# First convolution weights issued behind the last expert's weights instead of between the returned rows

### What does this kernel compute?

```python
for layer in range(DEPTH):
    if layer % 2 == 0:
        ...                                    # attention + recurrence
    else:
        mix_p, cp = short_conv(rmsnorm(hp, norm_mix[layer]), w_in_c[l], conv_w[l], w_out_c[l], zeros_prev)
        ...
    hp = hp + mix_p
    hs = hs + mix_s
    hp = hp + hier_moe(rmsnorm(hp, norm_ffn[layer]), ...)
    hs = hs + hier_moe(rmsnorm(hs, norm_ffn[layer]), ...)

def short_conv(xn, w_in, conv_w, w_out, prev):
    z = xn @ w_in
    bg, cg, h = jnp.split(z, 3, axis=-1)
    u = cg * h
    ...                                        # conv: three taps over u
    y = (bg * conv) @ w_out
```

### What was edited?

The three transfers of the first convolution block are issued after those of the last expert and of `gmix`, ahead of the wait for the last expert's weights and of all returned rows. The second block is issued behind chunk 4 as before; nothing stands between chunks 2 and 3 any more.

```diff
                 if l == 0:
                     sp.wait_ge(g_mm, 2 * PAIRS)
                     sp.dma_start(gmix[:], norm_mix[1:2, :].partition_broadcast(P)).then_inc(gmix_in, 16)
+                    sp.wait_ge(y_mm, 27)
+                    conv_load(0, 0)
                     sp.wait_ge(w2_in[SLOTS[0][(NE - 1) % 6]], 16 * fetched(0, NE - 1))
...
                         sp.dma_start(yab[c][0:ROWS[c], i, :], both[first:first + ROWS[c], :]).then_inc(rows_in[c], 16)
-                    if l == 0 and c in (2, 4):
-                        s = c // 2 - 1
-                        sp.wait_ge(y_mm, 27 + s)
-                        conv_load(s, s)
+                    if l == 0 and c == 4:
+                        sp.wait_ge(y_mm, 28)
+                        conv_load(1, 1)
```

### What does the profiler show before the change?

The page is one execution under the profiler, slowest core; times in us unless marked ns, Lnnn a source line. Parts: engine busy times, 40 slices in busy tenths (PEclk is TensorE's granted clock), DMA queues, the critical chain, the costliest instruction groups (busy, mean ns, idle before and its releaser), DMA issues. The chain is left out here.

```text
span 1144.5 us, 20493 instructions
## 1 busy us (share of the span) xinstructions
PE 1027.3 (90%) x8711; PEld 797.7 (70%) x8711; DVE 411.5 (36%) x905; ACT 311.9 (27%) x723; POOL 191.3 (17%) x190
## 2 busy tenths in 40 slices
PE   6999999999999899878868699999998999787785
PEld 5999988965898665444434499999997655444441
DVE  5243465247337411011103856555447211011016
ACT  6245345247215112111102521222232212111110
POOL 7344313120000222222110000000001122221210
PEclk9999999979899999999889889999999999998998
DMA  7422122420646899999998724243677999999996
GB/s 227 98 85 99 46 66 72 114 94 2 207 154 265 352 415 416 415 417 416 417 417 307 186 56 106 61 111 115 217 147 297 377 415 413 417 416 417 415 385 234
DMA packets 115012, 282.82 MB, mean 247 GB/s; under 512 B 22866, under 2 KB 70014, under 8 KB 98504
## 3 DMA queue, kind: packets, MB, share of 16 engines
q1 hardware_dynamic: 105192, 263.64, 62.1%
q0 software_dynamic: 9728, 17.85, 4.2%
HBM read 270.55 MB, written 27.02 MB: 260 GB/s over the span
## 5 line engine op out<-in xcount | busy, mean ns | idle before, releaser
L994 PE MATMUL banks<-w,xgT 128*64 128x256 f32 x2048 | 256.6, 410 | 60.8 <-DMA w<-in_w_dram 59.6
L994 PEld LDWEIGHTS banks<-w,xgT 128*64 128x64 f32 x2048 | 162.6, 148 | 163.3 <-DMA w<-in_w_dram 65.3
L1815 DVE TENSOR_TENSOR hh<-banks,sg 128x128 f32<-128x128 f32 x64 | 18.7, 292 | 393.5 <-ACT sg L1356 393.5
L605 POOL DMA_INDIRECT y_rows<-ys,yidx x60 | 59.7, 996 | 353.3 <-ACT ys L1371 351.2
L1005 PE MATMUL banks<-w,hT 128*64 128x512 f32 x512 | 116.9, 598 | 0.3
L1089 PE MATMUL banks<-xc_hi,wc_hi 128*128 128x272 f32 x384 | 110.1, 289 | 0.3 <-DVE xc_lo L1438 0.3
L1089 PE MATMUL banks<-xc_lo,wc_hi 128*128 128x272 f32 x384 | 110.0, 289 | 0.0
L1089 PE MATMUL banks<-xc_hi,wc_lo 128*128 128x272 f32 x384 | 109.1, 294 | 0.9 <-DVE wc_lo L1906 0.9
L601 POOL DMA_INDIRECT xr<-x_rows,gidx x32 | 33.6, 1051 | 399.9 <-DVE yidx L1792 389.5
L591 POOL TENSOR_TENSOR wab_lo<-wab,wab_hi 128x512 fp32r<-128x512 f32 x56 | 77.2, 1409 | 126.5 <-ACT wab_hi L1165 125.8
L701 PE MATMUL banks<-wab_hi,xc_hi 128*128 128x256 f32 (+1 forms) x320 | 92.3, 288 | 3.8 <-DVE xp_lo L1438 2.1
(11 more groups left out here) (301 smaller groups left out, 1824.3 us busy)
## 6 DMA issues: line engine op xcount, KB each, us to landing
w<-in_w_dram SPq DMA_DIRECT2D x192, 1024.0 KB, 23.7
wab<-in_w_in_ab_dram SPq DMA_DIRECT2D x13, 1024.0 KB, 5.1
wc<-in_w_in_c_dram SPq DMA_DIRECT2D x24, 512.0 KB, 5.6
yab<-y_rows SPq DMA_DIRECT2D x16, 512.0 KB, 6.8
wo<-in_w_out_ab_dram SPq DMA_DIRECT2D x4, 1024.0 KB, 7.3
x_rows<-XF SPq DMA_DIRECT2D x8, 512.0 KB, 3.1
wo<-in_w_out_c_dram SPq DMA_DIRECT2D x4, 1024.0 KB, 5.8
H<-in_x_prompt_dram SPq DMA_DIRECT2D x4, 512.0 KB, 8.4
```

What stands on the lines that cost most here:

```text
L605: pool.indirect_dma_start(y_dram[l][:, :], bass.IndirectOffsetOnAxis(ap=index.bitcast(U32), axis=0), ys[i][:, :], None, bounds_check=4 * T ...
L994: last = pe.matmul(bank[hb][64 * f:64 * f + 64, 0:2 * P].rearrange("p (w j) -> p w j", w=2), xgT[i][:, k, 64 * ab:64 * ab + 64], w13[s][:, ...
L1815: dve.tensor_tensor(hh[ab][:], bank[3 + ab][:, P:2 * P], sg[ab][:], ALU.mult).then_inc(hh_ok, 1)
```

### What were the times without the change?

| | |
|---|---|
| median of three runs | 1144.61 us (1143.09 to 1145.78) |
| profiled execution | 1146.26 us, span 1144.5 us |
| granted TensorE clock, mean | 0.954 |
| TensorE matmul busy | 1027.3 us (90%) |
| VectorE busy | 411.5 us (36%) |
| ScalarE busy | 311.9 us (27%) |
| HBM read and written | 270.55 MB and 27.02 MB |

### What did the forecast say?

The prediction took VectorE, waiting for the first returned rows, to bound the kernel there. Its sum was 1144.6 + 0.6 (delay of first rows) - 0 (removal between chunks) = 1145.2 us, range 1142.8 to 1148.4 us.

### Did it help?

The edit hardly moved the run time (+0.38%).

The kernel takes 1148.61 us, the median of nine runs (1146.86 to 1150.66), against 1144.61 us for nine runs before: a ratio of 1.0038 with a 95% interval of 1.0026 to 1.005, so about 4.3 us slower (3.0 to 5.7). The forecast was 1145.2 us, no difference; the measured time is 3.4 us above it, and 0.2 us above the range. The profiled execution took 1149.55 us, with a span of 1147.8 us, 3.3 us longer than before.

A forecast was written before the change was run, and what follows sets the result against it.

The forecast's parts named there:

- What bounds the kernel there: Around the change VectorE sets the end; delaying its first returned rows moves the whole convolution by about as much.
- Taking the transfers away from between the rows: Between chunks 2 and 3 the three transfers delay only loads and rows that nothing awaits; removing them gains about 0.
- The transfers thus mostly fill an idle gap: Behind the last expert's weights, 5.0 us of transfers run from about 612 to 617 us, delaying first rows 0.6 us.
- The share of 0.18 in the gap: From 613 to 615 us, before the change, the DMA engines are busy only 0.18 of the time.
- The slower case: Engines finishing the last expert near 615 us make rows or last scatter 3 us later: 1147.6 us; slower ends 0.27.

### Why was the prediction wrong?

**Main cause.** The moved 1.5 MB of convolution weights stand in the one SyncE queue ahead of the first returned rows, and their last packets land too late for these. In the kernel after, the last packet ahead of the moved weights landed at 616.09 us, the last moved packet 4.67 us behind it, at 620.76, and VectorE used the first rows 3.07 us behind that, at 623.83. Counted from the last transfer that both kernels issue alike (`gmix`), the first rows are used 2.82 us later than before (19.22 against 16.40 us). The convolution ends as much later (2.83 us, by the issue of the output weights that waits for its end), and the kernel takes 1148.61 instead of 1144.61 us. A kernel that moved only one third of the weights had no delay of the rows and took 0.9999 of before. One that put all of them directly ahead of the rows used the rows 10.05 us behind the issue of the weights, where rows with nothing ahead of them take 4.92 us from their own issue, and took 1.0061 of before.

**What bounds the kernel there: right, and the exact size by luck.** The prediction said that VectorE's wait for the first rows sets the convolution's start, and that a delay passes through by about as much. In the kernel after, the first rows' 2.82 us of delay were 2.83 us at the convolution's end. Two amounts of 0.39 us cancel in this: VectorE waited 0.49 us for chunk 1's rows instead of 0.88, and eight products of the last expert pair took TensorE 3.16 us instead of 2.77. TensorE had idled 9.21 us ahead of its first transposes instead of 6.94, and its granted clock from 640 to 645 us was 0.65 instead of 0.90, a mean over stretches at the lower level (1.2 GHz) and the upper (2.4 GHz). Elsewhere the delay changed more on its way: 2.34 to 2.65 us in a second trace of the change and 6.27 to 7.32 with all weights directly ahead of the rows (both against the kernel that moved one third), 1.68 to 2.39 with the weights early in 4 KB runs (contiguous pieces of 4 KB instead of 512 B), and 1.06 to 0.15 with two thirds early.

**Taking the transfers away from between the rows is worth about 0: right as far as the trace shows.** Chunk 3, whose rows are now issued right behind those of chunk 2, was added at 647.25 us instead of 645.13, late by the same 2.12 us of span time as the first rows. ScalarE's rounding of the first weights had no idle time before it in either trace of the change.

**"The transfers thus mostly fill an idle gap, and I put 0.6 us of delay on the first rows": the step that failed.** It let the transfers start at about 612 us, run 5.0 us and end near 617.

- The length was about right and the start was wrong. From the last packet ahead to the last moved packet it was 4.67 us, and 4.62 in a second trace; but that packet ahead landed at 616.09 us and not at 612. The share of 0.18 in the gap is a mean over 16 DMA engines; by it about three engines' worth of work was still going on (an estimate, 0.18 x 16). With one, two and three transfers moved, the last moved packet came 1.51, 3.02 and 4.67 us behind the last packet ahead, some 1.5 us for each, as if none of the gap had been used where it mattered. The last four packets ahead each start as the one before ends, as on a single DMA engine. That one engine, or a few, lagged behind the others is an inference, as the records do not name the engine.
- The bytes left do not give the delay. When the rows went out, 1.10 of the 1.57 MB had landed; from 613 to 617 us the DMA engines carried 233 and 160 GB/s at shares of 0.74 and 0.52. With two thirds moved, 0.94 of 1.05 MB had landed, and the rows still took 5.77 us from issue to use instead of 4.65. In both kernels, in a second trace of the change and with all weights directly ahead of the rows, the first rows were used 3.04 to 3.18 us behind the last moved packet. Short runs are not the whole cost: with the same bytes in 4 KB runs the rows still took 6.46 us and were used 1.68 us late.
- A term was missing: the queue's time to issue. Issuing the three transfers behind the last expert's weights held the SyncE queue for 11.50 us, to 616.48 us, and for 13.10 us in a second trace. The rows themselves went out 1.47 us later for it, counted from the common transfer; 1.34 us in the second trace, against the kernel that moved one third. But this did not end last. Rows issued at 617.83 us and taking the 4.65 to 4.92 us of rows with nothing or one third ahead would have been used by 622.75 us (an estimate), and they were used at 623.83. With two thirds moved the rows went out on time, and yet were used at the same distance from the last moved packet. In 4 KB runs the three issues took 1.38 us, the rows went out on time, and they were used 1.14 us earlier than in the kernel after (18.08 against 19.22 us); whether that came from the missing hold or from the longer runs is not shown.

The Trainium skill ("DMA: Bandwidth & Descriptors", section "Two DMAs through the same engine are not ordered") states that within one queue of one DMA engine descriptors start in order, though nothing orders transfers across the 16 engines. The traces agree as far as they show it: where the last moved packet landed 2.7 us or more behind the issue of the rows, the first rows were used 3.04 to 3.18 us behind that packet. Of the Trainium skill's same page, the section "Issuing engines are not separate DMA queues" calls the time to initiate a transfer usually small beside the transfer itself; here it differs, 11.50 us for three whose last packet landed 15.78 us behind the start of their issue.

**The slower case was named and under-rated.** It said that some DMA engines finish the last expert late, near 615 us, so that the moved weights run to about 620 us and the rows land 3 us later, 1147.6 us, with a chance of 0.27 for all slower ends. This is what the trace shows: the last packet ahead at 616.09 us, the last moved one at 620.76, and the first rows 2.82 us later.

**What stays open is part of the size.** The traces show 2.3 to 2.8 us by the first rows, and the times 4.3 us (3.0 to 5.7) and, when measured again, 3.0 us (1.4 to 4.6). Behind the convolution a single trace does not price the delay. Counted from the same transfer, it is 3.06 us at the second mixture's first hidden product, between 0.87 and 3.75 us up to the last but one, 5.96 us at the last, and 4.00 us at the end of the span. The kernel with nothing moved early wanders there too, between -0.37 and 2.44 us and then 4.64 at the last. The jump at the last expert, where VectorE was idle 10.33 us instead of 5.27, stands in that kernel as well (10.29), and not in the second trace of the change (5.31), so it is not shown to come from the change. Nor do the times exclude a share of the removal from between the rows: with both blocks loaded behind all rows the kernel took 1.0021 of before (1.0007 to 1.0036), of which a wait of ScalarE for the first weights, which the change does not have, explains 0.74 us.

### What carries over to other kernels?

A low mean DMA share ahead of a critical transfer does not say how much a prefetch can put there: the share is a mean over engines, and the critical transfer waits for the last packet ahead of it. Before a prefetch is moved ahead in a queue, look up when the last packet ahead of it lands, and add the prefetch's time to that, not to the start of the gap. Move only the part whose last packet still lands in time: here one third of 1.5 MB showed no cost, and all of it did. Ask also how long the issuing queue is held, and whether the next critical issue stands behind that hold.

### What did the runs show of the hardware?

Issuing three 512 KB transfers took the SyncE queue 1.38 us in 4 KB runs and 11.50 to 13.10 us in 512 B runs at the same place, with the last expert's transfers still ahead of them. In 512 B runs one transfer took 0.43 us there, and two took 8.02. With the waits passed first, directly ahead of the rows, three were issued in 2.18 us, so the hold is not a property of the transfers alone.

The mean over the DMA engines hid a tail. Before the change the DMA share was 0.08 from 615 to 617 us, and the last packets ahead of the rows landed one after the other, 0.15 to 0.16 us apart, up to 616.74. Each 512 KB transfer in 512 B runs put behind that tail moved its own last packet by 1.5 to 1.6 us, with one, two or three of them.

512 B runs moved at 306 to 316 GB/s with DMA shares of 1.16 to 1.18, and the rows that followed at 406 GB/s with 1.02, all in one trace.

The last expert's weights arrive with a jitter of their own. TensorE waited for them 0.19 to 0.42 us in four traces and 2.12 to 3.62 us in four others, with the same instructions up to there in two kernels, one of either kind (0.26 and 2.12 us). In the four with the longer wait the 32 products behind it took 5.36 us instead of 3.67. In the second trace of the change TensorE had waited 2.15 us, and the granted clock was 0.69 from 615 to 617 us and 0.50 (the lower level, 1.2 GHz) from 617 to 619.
==*==
TASK BRIEF →
One stretch of the lines above is wanted, from the line that contains "1144.5 us |" through the line that contains "### What did the forecast say?". Output it exactly.

ANSWER SPACE →
| profiled execution | 1146.26 us, span 1144.5 us |
| granted TensorE clock, mean | 0.954 |
| TensorE matmul busy | 1027.3 us (90%) |
| VectorE busy | 411.5 us (36%) |
| ScalarE busy | 311.9 us (27%) |
| HBM read and written | 270.55 MB and 27.02 MB |

### What did the forecast say?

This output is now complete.